=== Work request ===
Going through the data below, copy out each line where the word "this" shows up.
Top of Data to use
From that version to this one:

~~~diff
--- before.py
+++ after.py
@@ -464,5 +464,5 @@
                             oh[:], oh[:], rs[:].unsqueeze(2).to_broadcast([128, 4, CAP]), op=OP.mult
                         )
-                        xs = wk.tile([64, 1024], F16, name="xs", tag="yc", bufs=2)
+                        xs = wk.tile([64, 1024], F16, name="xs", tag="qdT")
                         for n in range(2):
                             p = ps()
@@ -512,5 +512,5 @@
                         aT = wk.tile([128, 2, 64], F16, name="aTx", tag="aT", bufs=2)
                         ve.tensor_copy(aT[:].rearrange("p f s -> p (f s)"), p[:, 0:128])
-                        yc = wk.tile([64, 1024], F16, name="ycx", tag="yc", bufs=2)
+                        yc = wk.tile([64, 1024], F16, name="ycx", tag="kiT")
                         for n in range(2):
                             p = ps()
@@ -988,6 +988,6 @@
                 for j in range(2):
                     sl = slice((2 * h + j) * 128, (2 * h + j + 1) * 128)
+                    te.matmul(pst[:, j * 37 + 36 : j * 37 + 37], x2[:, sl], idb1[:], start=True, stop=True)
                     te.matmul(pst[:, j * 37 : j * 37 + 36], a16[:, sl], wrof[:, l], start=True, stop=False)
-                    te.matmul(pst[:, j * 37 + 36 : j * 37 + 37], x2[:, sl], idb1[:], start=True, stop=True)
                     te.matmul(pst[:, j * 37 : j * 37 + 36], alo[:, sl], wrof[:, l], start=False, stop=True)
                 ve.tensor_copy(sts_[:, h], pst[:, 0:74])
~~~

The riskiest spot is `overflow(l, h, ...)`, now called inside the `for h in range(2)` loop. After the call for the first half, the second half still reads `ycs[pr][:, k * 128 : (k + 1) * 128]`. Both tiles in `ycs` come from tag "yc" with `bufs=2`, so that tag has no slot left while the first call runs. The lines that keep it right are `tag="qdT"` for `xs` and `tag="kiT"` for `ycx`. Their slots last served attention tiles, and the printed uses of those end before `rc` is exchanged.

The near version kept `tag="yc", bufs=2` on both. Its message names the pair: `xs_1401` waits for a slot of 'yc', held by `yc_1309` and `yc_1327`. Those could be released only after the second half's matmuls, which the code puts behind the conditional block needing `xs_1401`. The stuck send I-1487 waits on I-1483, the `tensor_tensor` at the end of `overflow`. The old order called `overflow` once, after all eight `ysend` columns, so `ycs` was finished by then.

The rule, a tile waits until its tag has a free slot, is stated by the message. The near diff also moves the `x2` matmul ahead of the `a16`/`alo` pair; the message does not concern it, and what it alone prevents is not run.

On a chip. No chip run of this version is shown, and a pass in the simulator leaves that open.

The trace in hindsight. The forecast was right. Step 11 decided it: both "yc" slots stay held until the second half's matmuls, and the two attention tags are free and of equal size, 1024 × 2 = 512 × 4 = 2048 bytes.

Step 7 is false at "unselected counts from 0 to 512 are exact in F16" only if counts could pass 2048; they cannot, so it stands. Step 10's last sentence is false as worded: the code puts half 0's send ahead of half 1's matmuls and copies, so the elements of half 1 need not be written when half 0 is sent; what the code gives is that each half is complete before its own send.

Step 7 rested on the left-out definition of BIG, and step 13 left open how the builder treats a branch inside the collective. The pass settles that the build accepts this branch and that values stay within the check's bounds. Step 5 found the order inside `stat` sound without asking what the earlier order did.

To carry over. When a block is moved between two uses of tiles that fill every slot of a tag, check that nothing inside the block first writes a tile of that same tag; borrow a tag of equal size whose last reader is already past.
Bottom of Data to use
=== Task output ===
From that version to this one:
On a chip. No chip run of this version is shown, and a pass in the simulator leaves that open.
Step 7 rested on the left-out definition of BIG, and step 13 left open how the builder treats a branch inside the collective. The pass settles that the build accepts this branch and that values stay within the check's bounds. Step 5 found the order inside `stat` sound without asking what the earlier order did.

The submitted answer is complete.